(Data items)
*** Begin section ***

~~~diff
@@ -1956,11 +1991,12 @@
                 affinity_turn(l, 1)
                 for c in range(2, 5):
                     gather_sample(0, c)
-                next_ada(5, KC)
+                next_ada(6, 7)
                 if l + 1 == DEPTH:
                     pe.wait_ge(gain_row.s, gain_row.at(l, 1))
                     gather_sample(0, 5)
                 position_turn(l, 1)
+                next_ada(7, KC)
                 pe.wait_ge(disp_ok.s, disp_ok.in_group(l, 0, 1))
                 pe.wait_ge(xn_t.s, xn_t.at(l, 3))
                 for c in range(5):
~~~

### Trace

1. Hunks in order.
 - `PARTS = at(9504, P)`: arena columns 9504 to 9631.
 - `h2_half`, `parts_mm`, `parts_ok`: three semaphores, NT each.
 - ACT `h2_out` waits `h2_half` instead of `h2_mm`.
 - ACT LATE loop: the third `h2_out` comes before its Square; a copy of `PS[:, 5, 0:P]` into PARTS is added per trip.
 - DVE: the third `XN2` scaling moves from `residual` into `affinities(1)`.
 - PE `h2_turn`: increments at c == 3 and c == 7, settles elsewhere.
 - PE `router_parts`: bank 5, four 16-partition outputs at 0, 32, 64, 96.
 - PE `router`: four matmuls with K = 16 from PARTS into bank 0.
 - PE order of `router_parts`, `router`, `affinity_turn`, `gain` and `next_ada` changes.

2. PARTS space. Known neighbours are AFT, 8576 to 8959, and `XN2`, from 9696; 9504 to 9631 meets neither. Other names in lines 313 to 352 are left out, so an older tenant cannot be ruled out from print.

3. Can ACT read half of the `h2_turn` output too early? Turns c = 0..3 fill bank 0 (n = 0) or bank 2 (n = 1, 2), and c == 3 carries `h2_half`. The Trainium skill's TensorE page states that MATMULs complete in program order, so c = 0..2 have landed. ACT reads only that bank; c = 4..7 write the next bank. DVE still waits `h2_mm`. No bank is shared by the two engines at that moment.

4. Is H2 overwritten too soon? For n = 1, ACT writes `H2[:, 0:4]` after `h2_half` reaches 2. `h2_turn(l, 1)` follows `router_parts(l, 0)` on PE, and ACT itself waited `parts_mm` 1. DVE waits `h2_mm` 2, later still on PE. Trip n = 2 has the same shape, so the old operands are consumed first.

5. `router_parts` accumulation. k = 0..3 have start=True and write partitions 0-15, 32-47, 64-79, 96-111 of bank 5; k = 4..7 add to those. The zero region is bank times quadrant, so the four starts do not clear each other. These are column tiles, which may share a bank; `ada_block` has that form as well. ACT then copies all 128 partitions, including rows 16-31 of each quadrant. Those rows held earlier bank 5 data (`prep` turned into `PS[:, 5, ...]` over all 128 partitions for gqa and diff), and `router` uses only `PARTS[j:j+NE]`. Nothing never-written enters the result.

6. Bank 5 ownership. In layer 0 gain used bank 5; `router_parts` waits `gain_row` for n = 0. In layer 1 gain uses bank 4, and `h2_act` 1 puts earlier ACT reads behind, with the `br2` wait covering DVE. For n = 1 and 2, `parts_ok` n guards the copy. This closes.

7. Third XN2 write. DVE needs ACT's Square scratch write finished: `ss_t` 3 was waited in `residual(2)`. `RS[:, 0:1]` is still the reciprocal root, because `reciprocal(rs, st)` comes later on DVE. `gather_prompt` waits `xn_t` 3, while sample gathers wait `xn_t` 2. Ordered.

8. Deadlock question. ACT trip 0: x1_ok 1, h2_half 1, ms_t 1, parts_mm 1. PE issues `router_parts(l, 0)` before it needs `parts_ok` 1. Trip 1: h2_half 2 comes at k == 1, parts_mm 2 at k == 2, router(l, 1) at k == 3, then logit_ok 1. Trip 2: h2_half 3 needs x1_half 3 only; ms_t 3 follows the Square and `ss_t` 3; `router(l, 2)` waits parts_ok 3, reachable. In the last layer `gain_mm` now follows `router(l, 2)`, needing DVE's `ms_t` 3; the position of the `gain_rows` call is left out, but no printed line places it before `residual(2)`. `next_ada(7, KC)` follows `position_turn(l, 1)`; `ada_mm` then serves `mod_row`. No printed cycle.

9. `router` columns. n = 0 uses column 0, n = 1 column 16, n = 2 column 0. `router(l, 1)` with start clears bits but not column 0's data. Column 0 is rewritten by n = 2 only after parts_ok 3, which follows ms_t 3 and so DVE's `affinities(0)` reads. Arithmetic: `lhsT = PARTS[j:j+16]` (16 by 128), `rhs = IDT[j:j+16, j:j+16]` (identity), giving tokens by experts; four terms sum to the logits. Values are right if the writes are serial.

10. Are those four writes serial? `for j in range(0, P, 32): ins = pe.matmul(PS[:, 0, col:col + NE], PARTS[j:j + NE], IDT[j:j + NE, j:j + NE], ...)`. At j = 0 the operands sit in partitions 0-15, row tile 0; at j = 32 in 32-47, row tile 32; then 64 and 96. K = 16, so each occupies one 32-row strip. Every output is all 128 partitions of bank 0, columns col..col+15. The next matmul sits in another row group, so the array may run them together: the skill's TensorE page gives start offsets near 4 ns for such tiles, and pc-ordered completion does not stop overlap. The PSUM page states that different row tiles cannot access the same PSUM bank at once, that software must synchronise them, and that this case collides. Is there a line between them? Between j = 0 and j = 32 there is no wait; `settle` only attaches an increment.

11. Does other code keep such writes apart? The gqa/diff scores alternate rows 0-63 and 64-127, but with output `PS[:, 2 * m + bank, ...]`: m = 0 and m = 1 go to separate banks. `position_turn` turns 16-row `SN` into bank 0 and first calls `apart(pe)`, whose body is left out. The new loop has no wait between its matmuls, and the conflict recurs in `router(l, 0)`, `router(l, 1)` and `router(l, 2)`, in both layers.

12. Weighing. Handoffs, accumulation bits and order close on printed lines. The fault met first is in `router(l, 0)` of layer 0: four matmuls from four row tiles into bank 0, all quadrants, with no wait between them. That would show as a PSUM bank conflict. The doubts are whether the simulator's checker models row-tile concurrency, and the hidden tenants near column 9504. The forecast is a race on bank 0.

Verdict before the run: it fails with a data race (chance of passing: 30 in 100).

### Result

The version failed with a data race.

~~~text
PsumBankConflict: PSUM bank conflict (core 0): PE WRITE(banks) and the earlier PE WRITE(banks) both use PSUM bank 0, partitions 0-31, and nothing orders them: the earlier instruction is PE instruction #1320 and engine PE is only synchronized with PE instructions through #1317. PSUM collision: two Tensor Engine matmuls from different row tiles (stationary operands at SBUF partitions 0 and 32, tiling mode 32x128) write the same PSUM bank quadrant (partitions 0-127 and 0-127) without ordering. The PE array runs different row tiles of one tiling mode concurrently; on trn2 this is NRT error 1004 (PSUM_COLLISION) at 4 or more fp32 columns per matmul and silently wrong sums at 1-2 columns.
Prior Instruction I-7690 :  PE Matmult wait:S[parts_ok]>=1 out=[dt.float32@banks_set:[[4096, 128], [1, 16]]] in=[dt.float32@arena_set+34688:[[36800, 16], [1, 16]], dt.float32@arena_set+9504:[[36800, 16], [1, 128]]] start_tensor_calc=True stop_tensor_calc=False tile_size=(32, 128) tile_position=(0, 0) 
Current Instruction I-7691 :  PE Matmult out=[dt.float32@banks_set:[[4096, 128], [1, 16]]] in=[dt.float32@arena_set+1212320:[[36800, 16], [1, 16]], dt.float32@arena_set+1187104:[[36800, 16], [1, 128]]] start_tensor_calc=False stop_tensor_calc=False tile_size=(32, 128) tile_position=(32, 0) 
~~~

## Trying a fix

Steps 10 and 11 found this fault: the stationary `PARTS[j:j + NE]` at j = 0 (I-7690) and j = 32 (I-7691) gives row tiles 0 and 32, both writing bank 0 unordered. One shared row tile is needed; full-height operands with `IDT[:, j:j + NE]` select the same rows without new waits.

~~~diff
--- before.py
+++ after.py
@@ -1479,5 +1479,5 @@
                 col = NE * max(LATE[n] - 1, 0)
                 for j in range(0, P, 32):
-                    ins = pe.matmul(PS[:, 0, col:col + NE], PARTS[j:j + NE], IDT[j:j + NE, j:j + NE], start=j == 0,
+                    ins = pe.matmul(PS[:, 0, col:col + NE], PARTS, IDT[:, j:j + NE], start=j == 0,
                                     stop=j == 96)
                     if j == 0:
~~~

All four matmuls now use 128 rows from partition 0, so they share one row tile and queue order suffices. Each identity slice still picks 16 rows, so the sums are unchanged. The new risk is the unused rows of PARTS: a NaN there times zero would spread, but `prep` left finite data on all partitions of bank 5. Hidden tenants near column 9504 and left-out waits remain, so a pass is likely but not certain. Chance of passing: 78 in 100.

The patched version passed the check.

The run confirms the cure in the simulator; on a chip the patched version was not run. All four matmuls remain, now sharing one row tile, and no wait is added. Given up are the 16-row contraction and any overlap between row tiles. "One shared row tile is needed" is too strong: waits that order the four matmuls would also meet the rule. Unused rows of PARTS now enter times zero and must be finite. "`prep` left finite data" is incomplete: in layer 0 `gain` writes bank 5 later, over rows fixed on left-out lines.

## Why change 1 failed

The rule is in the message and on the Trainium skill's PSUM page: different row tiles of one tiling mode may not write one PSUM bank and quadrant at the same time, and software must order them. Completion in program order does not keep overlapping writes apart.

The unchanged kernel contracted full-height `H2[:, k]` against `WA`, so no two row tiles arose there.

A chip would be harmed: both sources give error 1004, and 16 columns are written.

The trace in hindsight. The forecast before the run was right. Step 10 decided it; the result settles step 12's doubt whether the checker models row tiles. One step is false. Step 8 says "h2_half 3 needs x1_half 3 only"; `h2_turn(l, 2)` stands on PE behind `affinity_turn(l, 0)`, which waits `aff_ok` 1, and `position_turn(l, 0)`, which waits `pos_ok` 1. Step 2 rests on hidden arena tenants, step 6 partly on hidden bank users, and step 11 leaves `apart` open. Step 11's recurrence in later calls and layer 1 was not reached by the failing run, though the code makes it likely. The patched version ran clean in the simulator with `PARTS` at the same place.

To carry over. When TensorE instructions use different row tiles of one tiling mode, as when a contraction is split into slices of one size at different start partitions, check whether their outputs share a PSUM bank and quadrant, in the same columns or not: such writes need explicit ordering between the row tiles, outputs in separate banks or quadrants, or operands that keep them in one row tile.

*** End section ***

State how many lines in the entries hold "loop", please, with no other words.

2